[Collected data]

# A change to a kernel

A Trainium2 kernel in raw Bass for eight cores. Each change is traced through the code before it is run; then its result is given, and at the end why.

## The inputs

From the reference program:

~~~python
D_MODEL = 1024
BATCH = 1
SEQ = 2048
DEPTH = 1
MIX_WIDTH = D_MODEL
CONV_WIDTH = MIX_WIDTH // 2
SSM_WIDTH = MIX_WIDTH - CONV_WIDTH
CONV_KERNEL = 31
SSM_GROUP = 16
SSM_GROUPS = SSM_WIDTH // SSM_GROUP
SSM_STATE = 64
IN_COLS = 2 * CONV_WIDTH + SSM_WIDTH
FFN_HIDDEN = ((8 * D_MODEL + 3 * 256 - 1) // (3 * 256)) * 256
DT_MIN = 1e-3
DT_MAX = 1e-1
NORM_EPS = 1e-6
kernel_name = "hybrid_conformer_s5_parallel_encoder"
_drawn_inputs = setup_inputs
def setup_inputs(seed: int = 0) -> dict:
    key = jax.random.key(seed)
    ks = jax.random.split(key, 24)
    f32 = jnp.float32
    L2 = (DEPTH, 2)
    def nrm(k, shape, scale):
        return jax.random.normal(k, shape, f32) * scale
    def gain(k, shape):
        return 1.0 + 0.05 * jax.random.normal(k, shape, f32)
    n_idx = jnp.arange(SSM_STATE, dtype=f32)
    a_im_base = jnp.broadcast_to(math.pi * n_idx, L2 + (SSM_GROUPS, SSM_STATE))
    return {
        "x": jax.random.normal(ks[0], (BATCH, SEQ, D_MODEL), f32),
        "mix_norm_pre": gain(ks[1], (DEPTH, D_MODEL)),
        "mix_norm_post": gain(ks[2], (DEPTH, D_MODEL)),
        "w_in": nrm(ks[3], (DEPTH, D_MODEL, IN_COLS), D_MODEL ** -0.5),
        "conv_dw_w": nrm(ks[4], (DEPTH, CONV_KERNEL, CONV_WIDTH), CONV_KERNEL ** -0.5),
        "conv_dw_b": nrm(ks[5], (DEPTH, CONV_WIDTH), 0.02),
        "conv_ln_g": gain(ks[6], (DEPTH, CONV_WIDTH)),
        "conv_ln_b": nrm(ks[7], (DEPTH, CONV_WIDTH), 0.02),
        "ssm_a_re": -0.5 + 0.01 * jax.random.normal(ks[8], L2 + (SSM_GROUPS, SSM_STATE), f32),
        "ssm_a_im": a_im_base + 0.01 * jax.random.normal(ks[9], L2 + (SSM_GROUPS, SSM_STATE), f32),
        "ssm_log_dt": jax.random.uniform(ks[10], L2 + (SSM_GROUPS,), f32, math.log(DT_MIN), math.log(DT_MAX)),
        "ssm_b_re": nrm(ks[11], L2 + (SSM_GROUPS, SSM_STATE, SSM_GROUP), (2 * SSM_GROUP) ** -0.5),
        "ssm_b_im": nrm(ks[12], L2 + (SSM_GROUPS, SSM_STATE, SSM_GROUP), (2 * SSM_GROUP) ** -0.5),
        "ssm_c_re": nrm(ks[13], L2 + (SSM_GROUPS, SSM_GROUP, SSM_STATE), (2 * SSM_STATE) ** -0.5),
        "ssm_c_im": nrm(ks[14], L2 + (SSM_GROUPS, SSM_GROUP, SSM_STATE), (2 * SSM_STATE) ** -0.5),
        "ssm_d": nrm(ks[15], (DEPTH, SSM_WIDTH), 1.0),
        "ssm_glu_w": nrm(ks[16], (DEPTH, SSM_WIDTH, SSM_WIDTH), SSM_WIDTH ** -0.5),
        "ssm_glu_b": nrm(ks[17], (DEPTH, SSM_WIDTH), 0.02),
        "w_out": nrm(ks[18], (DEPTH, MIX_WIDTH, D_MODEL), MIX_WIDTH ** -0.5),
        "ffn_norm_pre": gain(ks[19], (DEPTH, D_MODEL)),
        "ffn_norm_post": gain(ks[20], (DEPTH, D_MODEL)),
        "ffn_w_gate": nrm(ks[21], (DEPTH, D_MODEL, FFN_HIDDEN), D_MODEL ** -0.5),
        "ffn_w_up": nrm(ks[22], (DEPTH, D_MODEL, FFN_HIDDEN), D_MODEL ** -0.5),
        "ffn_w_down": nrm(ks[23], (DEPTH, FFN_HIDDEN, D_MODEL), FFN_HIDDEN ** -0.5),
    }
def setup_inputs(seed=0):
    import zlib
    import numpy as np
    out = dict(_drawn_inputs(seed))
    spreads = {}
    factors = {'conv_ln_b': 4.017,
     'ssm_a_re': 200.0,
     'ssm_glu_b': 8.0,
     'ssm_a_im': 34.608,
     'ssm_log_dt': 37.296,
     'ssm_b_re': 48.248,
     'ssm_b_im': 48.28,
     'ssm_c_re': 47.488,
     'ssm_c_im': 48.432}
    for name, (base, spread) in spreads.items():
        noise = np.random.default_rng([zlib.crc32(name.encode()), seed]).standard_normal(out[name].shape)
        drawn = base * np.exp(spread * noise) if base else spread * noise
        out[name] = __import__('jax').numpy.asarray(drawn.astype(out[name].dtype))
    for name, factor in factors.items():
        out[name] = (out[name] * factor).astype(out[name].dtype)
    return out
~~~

### Exercise
Extract the complete data, matching each line exactly.

### Exercise response
# A change to a kernel

A Trainium2 kernel in raw Bass for eight cores. Each change is traced through the code before it is run; then its result is given, and at the end why.

## The inputs

From the reference program:

~~~python
D_MODEL = 1024
BATCH = 1
SEQ = 2048
DEPTH = 1
MIX_WIDTH = D_MODEL
CONV_WIDTH = MIX_WIDTH // 2
SSM_WIDTH = MIX_WIDTH - CONV_WIDTH
CONV_KERNEL = 31
SSM_GROUP = 16
SSM_GROUPS = SSM_WIDTH // SSM_GROUP
SSM_STATE = 64
IN_COLS = 2 * CONV_WIDTH + SSM_WIDTH
FFN_HIDDEN = ((8 * D_MODEL + 3 * 256 - 1) // (3 * 256)) * 256
DT_MIN = 1e-3
DT_MAX = 1e-1
NORM_EPS = 1e-6
kernel_name = "hybrid_conformer_s5_parallel_encoder"
_drawn_inputs = setup_inputs
def setup_inputs(seed: int = 0) -> dict:
    key = jax.random.key(seed)
    ks = jax.random.split(key, 24)
    f32 = jnp.float32
    L2 = (DEPTH, 2)
    def nrm(k, shape, scale):
        return jax.random.normal(k, shape, f32) * scale
    def gain(k, shape):
        return 1.0 + 0.05 * jax.random.normal(k, shape, f32)
    n_idx = jnp.arange(SSM_STATE, dtype=f32)
    a_im_base = jnp.broadcast_to(math.pi * n_idx, L2 + (SSM_GROUPS, SSM_STATE))
    return {
        "x": jax.random.normal(ks[0], (BATCH, SEQ, D_MODEL), f32),
        "mix_norm_pre": gain(ks[1], (DEPTH, D_MODEL)),
        "mix_norm_post": gain(ks[2], (DEPTH, D_MODEL)),
        "w_in": nrm(ks[3], (DEPTH, D_MODEL, IN_COLS), D_MODEL ** -0.5),
        "conv_dw_w": nrm(ks[4], (DEPTH, CONV_KERNEL, CONV_WIDTH), CONV_KERNEL ** -0.5),
        "conv_dw_b": nrm(ks[5], (DEPTH, CONV_WIDTH), 0.02),
        "conv_ln_g": gain(ks[6], (DEPTH, CONV_WIDTH)),
        "conv_ln_b": nrm(ks[7], (DEPTH, CONV_WIDTH), 0.02),
        "ssm_a_re": -0.5 + 0.01 * jax.random.normal(ks[8], L2 + (SSM_GROUPS, SSM_STATE), f32),
        "ssm_a_im": a_im_base + 0.01 * jax.random.normal(ks[9], L2 + (SSM_GROUPS, SSM_STATE), f32),
        "ssm_log_dt": jax.random.uniform(ks[10], L2 + (SSM_GROUPS,), f32, math.log(DT_MIN), math.log(DT_MAX)),
        "ssm_b_re": nrm(ks[11], L2 + (SSM_GROUPS, SSM_STATE, SSM_GROUP), (2 * SSM_GROUP) ** -0.5),
        "ssm_b_im": nrm(ks[12], L2 + (SSM_GROUPS, SSM_STATE, SSM_GROUP), (2 * SSM_GROUP) ** -0.5),
        "ssm_c_re": nrm(ks[13], L2 + (SSM_GROUPS, SSM_GROUP, SSM_STATE), (2 * SSM_STATE) ** -0.5),
        "ssm_c_im": nrm(ks[14], L2 + (SSM_GROUPS, SSM_GROUP, SSM_STATE), (2 * SSM_STATE) ** -0.5),
        "ssm_d": nrm(ks[15], (DEPTH, SSM_WIDTH), 1.0),
        "ssm_glu_w": nrm(ks[16], (DEPTH, SSM_WIDTH, SSM_WIDTH), SSM_WIDTH ** -0.5),
        "ssm_glu_b": nrm(ks[17], (DEPTH, SSM_WIDTH), 0.02),
        "w_out": nrm(ks[18], (DEPTH, MIX_WIDTH, D_MODEL), MIX_WIDTH ** -0.5),
        "ffn_norm_pre": gain(ks[19], (DEPTH, D_MODEL)),
        "ffn_norm_post": gain(ks[20], (DEPTH, D_MODEL)),
        "ffn_w_gate": nrm(ks[21], (DEPTH, D_MODEL, FFN_HIDDEN), D_MODEL ** -0.5),
        "ffn_w_up": nrm(ks[22], (DEPTH, D_MODEL, FFN_HIDDEN), D_MODEL ** -0.5),
        "ffn_w_down": nrm(ks[23], (DEPTH, FFN_HIDDEN, D_MODEL), FFN_HIDDEN ** -0.5),
    }
def setup_inputs(seed=0):
    import zlib
    import numpy as np
    out = dict(_drawn_inputs(seed))
    spreads = {}
    factors = {'conv_ln_b': 4.017,
     'ssm_a_re': 200.0,
     'ssm_glu_b': 8.0,
     'ssm_a_im': 34.608,
     'ssm_log_dt': 37.296,
     'ssm_b_re': 48.248,
     'ssm_b_im': 48.28,
     'ssm_c_re': 47.488,
     'ssm_c_im': 48.432}
    for name, (base, spread) in spreads.items():
        noise = np.random.default_rng([zlib.crc32(name.encode()), seed]).standard_normal(out[name].shape)
        drawn = base * np.exp(spread * noise) if base else spread * noise
        out[name] = __import__('jax').numpy.asarray(drawn.astype(out[name].dtype))
    for name, factor in factors.items():
        out[name] = (out[name] * factor).astype(out[name].dtype)
    return out
~~~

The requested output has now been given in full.